Supplied data:
· · · · · · ·

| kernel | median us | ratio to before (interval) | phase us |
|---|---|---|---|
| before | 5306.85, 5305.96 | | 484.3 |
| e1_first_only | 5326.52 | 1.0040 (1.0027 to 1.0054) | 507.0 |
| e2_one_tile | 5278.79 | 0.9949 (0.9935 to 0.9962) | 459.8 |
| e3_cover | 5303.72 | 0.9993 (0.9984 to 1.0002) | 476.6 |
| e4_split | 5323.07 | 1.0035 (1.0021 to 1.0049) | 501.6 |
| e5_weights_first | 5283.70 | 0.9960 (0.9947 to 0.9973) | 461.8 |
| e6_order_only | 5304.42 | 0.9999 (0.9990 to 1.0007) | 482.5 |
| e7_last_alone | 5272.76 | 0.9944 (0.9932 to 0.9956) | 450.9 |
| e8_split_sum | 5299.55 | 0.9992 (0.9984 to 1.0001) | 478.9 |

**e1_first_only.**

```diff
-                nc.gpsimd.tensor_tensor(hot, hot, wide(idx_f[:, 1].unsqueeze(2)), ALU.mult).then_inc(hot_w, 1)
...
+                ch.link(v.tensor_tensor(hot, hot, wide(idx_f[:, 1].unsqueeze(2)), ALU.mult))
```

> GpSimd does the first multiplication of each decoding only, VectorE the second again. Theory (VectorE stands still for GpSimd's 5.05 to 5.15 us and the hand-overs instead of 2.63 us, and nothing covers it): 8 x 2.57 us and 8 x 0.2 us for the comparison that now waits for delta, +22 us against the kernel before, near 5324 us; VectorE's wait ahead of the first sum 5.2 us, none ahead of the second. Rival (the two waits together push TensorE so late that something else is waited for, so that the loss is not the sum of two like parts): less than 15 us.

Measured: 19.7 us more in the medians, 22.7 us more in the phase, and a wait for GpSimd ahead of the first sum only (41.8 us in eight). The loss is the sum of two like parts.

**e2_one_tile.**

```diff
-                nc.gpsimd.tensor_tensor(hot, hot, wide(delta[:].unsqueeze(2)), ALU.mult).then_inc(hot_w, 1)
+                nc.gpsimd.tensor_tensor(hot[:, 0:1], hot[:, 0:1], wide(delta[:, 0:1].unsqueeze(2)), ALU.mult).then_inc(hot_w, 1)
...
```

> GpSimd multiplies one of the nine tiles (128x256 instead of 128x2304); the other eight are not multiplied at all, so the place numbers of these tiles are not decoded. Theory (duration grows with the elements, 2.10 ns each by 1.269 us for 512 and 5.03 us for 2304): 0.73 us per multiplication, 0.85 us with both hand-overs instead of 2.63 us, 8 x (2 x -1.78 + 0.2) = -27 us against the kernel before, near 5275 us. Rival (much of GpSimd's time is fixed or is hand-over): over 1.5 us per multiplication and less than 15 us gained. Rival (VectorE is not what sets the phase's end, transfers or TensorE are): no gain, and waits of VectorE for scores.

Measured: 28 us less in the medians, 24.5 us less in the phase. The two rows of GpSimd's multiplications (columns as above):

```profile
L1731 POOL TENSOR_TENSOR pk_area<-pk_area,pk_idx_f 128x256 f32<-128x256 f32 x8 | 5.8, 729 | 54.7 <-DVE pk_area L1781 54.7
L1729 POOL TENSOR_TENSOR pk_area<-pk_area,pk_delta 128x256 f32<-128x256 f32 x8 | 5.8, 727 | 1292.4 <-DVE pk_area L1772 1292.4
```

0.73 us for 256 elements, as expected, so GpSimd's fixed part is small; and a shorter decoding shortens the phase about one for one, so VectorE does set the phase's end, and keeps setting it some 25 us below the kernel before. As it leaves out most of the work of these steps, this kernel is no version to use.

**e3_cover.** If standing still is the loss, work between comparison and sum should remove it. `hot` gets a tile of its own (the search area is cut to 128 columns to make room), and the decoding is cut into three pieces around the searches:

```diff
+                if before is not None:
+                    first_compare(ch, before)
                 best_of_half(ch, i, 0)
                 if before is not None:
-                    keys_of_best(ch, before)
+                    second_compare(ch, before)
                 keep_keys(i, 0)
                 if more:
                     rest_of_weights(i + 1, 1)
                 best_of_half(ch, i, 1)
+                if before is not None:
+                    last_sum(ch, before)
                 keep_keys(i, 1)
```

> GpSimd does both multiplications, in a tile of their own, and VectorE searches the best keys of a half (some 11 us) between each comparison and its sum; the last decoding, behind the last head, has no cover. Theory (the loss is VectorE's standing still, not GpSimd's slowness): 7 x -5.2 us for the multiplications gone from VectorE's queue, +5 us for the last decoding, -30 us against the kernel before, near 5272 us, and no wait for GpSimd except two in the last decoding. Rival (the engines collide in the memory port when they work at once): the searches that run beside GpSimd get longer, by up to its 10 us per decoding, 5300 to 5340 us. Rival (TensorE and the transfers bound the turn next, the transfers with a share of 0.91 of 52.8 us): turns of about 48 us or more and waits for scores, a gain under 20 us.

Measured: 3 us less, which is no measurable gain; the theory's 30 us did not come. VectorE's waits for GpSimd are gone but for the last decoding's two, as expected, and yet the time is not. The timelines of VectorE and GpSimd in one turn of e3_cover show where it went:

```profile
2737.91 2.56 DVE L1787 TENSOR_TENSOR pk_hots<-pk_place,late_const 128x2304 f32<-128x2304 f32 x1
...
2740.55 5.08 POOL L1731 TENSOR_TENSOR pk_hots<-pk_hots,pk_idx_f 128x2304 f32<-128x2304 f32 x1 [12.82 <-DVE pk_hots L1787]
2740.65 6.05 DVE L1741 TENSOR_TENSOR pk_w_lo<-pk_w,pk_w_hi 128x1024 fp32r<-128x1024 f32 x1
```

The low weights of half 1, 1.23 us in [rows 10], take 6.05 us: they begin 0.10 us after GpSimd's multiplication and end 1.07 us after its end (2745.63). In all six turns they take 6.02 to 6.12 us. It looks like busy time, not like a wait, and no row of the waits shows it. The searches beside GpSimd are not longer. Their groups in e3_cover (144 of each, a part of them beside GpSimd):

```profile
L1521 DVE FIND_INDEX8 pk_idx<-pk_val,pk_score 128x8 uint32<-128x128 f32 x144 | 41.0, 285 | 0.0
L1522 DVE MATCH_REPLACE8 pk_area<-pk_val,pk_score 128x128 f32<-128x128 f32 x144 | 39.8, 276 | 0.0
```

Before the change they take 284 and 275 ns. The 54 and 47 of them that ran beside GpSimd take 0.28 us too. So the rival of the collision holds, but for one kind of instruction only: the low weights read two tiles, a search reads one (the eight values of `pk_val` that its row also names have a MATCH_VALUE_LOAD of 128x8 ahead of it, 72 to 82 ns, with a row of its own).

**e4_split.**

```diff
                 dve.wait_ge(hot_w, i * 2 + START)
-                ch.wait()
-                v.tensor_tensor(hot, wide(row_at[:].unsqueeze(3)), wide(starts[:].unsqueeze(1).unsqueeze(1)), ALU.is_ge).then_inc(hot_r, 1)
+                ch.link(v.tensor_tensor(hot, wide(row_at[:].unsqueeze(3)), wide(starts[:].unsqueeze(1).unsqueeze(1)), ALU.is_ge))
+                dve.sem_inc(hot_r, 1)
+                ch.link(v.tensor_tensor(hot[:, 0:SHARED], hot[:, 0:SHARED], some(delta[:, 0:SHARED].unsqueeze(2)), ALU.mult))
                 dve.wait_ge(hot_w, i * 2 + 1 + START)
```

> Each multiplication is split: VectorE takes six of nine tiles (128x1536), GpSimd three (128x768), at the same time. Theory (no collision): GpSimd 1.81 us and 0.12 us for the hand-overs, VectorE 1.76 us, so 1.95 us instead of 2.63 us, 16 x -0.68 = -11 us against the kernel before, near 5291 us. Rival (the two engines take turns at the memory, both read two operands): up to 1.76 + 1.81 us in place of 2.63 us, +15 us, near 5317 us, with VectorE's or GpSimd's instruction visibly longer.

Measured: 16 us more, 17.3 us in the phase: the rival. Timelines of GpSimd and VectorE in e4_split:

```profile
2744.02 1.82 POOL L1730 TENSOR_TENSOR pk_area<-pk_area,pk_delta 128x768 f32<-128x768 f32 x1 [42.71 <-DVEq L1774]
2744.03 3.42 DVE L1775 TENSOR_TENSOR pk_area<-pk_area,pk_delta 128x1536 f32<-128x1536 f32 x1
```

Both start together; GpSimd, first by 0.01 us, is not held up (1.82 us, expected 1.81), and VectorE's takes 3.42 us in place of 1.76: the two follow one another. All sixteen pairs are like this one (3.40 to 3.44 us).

· · · · · · ·

Your instructions:
Filter the listing above so that only lines holding the word "POOL" remain, and report those lines.

Task response:
L1731 POOL TENSOR_TENSOR pk_area<-pk_area,pk_idx_f 128x256 f32<-128x256 f32 x8 | 5.8, 729 | 54.7 <-DVE pk_area L1781 54.7
L1729 POOL TENSOR_TENSOR pk_area<-pk_area,pk_delta 128x256 f32<-128x256 f32 x8 | 5.8, 727 | 1292.4 <-DVE pk_area L1772 1292.4
2740.55 5.08 POOL L1731 TENSOR_TENSOR pk_hots<-pk_hots,pk_idx_f 128x2304 f32<-128x2304 f32 x1 [12.82 <-DVE pk_hots L1787]
2744.02 1.82 POOL L1730 TENSOR_TENSOR pk_area<-pk_area,pk_delta 128x768 f32<-128x768 f32 x1 [42.71 <-DVEq L1774]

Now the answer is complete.